* _DATA TO PROCESS_
■ ■ ■ ■ ■ ■ ■

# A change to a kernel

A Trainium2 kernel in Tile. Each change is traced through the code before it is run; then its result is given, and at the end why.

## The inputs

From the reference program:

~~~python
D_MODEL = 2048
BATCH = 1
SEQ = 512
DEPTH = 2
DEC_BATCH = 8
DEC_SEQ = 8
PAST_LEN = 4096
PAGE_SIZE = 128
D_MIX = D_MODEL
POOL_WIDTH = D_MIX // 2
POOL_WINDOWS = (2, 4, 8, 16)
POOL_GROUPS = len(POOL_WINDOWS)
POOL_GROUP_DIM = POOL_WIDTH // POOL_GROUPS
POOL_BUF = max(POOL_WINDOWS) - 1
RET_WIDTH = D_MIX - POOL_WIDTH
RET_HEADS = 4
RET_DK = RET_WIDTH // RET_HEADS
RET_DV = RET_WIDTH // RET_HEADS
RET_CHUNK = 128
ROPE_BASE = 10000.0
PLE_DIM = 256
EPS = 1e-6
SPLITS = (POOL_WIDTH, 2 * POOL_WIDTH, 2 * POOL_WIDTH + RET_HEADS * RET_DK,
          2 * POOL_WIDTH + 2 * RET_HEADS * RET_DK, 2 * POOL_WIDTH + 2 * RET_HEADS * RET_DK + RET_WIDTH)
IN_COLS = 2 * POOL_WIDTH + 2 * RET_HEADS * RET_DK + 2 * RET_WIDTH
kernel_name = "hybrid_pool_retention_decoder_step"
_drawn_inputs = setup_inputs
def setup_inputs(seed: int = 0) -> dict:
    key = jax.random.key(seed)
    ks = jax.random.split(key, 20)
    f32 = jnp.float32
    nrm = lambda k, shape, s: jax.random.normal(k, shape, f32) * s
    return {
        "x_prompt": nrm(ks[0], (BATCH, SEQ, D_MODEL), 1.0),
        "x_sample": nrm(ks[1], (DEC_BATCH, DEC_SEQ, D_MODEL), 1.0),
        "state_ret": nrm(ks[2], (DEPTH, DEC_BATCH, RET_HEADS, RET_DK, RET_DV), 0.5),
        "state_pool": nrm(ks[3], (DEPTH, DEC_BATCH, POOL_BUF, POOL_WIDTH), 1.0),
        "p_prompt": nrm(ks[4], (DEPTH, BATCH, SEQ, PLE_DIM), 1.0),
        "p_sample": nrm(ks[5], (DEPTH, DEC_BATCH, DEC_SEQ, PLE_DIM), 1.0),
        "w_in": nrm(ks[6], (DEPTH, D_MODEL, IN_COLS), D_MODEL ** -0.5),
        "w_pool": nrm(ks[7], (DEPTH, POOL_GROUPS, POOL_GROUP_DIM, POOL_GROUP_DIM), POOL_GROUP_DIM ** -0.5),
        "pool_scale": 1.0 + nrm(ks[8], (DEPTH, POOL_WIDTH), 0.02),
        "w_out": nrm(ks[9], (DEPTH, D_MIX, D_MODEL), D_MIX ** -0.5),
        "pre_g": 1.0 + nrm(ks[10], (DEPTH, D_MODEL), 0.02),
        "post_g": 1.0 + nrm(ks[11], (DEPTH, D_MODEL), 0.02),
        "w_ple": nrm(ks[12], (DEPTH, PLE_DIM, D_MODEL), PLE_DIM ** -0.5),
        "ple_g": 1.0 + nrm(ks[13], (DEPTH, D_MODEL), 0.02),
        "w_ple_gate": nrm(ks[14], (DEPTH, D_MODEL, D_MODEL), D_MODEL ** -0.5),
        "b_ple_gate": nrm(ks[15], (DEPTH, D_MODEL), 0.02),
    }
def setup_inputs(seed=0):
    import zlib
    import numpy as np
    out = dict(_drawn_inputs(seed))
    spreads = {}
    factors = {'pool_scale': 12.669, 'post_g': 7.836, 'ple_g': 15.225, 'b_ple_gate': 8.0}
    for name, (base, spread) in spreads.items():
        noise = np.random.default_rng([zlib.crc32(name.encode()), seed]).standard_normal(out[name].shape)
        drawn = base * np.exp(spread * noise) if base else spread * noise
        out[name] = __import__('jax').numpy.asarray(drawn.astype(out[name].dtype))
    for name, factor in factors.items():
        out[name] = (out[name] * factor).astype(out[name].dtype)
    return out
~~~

■ ■ ■ ■ ■ ■ ■

* _WORK ITEM_
Could you return exactly the lines above from the line with "POOL_BUF = max(POOL_WINDOWS) - 1" to the line with "SPLITS = (POOL_WIDTH, 2", both included, and nothing else?

* _WRITTEN ANSWER_
POOL_BUF = max(POOL_WINDOWS) - 1
RET_WIDTH = D_MIX - POOL_WIDTH
RET_HEADS = 4
RET_DK = RET_WIDTH // RET_HEADS
RET_DV = RET_WIDTH // RET_HEADS
RET_CHUNK = 128
ROPE_BASE = 10000.0
PLE_DIM = 256
EPS = 1e-6
SPLITS = (POOL_WIDTH, 2 * POOL_WIDTH, 2 * POOL_WIDTH + RET_HEADS * RET_DK,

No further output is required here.